WORK ORDER: Search the entries below for the word "version" and copy every line where it appears.

RECORDS SUPPLIED:
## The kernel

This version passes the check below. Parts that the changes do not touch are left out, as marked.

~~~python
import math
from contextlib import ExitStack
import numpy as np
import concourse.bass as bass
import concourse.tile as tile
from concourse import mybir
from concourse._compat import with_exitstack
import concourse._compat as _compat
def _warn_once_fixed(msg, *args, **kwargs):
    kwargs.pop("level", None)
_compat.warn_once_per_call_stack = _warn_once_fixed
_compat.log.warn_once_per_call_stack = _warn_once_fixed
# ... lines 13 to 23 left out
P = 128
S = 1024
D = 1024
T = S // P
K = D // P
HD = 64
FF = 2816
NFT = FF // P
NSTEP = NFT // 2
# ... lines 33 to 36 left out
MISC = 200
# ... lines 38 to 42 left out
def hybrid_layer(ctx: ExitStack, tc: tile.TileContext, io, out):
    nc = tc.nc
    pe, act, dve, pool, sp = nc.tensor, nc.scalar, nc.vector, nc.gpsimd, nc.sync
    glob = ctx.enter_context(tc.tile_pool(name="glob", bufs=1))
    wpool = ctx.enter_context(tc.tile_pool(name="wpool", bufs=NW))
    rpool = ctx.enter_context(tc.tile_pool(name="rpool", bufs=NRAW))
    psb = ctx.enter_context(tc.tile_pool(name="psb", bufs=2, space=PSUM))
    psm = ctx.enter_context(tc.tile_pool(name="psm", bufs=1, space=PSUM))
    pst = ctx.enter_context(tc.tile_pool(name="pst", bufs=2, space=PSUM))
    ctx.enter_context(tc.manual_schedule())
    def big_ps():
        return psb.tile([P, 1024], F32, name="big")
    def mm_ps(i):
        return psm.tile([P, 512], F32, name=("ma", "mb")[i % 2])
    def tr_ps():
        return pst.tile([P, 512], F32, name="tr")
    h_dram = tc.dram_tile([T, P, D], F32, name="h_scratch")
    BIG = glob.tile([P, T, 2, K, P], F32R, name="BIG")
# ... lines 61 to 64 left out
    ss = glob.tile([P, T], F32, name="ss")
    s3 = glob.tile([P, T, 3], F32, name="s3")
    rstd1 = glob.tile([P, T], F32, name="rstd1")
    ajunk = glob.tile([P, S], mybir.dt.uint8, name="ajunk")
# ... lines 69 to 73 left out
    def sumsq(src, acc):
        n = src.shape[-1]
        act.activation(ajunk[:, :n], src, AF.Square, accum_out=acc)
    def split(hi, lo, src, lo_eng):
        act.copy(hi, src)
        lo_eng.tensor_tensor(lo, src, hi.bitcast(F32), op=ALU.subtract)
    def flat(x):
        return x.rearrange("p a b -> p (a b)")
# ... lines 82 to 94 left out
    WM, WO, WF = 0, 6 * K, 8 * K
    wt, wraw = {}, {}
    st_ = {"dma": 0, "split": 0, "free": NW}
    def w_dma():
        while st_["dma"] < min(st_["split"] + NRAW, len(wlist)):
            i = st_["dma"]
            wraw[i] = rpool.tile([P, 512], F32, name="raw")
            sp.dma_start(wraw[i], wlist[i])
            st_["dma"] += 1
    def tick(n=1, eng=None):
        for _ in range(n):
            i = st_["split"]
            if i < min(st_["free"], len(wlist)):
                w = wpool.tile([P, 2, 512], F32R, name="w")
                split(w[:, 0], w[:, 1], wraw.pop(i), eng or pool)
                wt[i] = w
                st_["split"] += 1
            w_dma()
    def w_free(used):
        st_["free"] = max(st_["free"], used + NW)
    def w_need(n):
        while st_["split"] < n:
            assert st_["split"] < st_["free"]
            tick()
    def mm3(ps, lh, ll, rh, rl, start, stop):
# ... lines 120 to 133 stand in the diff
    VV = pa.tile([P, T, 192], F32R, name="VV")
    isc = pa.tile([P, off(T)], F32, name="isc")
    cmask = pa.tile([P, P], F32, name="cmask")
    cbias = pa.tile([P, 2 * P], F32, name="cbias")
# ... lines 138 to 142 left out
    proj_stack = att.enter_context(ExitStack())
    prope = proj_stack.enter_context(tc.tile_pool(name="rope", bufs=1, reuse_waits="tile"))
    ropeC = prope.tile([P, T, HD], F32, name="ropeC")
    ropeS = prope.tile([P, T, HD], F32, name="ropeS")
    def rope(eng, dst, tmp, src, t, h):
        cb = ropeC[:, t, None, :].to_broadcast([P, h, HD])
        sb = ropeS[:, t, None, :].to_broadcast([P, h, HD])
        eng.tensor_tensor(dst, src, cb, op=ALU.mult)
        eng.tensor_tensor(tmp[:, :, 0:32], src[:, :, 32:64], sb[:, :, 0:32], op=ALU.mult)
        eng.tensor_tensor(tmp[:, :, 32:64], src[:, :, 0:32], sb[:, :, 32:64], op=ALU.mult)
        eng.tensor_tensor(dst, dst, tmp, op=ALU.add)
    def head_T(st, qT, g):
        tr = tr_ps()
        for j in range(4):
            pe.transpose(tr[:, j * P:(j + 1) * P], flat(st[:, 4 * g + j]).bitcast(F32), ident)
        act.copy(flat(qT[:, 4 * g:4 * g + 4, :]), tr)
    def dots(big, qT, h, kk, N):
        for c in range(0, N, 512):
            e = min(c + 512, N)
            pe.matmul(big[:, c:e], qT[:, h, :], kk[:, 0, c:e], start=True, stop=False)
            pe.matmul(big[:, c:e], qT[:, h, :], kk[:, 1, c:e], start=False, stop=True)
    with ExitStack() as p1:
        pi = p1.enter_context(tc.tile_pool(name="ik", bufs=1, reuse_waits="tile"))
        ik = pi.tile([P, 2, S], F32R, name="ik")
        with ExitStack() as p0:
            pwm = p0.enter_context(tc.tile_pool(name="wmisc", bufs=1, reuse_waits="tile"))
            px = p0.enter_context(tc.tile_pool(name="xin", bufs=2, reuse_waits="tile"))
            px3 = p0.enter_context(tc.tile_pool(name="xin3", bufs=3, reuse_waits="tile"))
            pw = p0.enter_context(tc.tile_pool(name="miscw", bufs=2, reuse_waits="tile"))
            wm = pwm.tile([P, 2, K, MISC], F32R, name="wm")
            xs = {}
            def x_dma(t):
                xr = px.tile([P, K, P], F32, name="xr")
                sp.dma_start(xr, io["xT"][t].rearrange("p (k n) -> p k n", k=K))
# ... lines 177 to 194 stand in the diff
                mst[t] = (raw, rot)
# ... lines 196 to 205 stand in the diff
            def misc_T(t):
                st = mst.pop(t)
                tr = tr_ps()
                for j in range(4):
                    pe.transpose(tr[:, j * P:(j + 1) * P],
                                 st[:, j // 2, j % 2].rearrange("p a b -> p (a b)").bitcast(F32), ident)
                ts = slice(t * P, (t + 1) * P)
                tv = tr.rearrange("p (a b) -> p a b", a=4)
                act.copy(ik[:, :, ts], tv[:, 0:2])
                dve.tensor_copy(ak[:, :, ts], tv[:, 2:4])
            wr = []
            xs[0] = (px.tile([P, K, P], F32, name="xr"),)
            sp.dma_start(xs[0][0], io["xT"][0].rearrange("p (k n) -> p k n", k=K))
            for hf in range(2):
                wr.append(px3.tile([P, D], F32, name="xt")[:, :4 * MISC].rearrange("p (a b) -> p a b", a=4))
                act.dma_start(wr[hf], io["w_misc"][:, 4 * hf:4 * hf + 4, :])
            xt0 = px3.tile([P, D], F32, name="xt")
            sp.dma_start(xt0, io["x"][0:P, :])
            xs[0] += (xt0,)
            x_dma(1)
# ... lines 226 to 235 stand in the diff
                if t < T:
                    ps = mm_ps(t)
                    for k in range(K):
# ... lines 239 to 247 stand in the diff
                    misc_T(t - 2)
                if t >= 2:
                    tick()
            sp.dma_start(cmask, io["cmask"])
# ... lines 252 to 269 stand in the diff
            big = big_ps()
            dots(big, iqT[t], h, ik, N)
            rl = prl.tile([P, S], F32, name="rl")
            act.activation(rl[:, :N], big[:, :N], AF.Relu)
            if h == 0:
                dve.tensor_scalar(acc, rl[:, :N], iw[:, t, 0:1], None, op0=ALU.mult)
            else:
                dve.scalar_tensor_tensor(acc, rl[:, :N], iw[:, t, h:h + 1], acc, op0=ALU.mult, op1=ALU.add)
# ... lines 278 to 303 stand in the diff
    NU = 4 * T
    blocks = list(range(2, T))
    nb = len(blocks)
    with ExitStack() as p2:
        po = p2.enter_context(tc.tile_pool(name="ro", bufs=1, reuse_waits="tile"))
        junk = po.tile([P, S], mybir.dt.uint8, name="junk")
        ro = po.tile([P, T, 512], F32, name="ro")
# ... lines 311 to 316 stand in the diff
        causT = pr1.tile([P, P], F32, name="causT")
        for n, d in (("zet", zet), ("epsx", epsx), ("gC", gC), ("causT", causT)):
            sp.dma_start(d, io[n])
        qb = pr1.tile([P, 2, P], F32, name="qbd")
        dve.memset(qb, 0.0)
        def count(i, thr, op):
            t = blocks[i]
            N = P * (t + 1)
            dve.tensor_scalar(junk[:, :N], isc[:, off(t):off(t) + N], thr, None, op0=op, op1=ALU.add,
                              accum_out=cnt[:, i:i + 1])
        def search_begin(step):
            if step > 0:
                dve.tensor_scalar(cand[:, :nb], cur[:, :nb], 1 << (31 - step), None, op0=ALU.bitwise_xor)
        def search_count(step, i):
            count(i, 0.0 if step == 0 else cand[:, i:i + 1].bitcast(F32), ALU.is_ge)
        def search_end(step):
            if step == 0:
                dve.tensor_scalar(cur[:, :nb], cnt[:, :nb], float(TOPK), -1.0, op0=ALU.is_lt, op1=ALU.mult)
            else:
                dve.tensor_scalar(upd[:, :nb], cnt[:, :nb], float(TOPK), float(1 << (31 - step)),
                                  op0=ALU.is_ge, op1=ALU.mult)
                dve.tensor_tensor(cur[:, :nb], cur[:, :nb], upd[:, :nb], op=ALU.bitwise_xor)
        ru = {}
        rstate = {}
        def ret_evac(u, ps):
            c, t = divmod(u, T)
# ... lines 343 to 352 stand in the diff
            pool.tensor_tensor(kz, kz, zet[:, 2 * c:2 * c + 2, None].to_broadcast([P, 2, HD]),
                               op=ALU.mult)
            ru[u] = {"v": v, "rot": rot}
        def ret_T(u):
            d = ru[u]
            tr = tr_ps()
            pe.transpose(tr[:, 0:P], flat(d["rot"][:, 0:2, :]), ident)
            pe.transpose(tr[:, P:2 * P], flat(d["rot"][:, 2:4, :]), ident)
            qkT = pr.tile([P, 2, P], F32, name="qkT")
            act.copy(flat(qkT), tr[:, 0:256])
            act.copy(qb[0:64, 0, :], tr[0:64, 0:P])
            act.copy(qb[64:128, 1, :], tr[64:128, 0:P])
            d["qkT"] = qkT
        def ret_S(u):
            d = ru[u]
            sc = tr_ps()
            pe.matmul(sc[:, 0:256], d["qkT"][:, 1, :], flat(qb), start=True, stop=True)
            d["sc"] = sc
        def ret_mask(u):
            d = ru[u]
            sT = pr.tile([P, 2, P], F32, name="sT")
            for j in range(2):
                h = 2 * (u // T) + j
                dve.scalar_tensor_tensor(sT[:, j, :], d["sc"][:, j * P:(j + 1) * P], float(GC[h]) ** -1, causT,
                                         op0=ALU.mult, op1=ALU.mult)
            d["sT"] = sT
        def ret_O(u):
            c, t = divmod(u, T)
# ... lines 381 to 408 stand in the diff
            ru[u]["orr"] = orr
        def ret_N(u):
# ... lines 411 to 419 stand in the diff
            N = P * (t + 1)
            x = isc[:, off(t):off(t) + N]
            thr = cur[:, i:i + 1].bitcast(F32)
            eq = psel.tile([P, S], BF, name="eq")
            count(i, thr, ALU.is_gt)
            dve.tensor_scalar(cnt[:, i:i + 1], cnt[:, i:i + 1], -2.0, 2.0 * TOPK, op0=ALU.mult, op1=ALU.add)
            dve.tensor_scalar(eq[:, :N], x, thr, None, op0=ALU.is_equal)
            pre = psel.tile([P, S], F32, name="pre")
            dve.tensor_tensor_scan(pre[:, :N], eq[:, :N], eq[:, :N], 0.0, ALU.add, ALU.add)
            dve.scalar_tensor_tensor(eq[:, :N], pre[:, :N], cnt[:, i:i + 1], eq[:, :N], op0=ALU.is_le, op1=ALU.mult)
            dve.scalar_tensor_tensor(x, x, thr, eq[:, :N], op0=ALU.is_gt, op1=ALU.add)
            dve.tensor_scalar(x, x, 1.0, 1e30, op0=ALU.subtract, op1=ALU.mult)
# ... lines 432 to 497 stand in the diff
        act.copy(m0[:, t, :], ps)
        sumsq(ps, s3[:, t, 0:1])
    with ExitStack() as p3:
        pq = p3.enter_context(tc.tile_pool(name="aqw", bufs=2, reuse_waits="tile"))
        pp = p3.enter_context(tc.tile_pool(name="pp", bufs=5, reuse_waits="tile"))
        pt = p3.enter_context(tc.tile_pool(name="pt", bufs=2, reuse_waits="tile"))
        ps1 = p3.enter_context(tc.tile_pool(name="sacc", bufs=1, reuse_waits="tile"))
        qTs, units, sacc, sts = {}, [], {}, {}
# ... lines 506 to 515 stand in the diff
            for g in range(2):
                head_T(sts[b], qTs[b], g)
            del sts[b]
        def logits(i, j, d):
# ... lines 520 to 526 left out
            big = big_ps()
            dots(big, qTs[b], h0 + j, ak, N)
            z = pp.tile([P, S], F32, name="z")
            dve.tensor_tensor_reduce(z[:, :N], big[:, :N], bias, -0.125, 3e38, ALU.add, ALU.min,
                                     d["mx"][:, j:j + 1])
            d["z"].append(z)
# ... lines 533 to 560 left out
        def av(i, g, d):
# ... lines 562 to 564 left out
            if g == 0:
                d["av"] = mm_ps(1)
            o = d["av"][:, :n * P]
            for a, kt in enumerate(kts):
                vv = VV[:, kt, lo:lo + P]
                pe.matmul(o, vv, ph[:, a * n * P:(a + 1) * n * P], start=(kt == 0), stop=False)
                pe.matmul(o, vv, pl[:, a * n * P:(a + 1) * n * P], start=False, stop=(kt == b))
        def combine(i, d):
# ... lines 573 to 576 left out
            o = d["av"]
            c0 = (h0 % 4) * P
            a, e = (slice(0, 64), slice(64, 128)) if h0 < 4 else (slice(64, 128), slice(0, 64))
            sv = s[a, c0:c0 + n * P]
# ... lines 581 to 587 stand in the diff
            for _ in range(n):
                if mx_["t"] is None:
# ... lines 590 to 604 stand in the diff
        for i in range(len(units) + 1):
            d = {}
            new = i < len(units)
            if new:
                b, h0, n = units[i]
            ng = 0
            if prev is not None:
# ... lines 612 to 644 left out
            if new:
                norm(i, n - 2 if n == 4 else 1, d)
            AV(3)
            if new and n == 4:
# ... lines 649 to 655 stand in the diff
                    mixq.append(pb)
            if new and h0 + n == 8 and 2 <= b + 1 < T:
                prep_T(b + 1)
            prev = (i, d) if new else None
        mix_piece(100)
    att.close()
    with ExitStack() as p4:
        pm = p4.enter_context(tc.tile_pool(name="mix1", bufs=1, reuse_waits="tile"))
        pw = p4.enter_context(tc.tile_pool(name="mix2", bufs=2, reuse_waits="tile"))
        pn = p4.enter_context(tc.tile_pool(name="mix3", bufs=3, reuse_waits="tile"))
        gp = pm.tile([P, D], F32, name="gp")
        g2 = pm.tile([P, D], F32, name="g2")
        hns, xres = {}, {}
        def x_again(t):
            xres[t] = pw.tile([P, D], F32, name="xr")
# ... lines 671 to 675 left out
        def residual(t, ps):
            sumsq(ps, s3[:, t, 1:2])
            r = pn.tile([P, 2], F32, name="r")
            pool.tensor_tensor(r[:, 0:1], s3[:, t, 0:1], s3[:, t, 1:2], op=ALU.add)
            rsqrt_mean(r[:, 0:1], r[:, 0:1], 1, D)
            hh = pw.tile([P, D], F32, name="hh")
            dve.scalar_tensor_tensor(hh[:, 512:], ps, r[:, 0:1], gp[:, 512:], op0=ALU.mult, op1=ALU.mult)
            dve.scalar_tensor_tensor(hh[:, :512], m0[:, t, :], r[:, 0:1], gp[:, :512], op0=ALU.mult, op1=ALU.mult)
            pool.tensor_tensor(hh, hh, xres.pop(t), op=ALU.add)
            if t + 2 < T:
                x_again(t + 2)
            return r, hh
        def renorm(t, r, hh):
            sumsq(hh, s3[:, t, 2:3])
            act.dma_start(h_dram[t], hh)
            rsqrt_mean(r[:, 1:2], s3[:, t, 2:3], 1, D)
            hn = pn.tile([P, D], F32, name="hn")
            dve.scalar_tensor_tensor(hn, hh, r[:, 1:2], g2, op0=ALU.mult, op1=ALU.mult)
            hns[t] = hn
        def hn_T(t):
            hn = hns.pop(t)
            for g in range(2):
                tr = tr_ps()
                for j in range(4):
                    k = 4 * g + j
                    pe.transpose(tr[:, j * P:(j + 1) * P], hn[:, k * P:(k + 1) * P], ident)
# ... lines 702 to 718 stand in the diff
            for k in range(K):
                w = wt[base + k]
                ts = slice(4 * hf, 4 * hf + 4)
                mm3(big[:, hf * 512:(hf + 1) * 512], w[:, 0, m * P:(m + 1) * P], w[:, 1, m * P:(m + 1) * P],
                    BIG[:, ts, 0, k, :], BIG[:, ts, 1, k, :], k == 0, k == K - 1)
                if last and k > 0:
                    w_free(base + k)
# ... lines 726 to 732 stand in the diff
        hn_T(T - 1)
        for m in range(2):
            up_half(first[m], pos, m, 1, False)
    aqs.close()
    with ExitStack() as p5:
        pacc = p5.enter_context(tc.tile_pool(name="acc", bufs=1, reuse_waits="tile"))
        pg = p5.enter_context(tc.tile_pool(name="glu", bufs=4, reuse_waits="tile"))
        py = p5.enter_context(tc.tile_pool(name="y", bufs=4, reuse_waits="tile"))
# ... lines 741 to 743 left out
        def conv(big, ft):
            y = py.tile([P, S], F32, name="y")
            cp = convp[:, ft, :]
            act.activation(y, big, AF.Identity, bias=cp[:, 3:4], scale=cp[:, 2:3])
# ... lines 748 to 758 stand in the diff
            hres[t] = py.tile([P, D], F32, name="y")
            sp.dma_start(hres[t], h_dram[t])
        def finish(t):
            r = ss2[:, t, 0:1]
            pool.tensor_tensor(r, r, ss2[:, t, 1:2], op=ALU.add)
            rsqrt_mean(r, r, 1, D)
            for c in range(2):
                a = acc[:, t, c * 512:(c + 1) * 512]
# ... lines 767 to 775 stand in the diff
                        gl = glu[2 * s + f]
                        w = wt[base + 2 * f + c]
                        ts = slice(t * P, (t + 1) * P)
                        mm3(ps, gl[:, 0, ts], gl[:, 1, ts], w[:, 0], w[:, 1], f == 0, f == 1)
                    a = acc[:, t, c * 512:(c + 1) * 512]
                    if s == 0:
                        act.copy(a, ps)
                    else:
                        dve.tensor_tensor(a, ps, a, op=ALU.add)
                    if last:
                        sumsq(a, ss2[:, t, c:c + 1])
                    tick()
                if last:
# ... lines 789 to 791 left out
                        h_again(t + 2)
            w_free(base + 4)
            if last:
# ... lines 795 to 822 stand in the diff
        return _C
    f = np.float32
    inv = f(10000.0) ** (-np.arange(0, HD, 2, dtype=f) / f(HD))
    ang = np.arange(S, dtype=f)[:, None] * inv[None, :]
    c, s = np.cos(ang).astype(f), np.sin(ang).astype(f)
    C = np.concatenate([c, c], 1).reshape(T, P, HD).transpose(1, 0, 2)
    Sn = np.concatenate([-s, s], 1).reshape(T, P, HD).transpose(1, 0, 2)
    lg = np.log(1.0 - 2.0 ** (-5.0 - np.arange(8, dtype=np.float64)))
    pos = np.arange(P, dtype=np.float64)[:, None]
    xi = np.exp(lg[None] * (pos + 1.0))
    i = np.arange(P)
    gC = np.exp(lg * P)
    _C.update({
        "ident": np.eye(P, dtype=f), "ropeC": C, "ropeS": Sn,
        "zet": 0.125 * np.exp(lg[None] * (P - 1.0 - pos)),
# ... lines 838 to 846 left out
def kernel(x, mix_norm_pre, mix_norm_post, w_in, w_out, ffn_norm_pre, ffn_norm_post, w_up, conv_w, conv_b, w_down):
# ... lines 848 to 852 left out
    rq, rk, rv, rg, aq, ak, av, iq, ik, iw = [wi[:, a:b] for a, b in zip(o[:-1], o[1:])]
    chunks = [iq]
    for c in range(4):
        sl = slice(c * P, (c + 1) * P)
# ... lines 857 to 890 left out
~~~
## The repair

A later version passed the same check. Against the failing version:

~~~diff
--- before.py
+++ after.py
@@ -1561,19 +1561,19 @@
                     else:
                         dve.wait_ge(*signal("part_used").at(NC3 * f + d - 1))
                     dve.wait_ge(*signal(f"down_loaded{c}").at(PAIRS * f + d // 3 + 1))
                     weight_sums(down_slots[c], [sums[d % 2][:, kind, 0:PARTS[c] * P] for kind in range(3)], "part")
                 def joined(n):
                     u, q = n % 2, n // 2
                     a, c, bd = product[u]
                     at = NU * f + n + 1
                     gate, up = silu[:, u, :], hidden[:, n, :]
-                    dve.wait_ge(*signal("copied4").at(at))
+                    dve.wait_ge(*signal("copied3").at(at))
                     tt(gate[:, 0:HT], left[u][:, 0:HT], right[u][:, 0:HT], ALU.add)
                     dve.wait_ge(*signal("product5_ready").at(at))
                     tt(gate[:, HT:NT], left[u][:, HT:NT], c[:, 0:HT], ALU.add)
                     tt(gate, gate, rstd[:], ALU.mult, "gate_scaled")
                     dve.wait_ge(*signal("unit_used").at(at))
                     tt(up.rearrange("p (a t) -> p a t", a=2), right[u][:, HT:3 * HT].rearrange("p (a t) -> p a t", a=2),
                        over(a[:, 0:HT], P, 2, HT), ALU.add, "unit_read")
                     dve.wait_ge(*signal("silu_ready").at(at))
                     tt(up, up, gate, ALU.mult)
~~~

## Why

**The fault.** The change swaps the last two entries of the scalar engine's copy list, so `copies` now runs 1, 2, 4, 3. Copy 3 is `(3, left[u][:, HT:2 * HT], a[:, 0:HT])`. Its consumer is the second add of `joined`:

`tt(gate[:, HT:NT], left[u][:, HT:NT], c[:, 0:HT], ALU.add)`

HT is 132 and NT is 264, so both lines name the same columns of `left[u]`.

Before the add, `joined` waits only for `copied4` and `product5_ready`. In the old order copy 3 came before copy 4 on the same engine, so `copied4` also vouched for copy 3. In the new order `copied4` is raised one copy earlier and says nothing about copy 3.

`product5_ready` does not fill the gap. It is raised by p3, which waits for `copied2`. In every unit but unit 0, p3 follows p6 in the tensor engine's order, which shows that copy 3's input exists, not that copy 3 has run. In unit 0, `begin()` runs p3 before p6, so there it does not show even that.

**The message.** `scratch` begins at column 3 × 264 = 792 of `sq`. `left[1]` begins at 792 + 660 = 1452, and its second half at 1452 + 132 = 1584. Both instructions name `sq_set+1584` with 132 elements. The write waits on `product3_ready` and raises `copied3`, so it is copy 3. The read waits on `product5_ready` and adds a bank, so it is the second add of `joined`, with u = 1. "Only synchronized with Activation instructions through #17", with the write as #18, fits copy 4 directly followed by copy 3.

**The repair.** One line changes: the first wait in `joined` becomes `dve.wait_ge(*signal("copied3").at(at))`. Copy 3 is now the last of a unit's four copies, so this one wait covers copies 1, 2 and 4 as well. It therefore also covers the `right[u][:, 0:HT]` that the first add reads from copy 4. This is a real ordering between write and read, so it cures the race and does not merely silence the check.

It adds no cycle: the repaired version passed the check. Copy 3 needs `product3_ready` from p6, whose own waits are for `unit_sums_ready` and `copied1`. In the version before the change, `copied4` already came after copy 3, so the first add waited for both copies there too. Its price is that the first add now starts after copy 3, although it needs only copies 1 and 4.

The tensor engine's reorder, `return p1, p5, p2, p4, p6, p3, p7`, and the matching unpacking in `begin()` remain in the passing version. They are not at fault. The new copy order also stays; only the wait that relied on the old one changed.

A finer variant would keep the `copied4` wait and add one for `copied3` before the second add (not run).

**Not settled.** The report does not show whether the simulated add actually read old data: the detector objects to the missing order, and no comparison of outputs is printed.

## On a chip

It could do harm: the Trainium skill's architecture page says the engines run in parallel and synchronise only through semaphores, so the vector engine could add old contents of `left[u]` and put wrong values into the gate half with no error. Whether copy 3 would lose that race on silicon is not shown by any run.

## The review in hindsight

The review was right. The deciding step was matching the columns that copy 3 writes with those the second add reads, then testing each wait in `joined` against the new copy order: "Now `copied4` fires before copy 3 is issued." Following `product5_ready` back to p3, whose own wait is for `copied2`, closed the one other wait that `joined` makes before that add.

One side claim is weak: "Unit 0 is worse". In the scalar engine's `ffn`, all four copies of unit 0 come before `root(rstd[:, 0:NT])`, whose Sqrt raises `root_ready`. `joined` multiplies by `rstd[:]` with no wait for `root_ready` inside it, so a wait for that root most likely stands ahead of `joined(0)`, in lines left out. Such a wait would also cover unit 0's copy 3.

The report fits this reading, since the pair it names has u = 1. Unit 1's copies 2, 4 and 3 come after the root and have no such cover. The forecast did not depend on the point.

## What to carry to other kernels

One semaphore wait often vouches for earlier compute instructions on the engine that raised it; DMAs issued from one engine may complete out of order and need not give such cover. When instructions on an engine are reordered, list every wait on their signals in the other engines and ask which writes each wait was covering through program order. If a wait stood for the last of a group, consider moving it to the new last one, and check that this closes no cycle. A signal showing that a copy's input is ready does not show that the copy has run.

RESULT OF THIS TASK:
This version passes the check below. Parts that the changes do not touch are left out, as marked.
A later version passed the same check. Against the failing version:
It adds no cycle: the repaired version passed the check. Copy 3 needs `product3_ready` from p6, whose own waits are for `unit_sums_ready` and `copied1`. In the version before the change, `copied4` already came after copy 3, so the first add waited for both copies there too. Its price is that the first add now starts after copy 3, although it needs only copies 1 and 4.
The tensor engine's reorder, `return p1, p5, p2, p4, p6, p3, p7`, and the matching unpacking in `begin()` remain in the passing version. They are not at fault. The new copy order also stays; only the wait that relied on the old one changed.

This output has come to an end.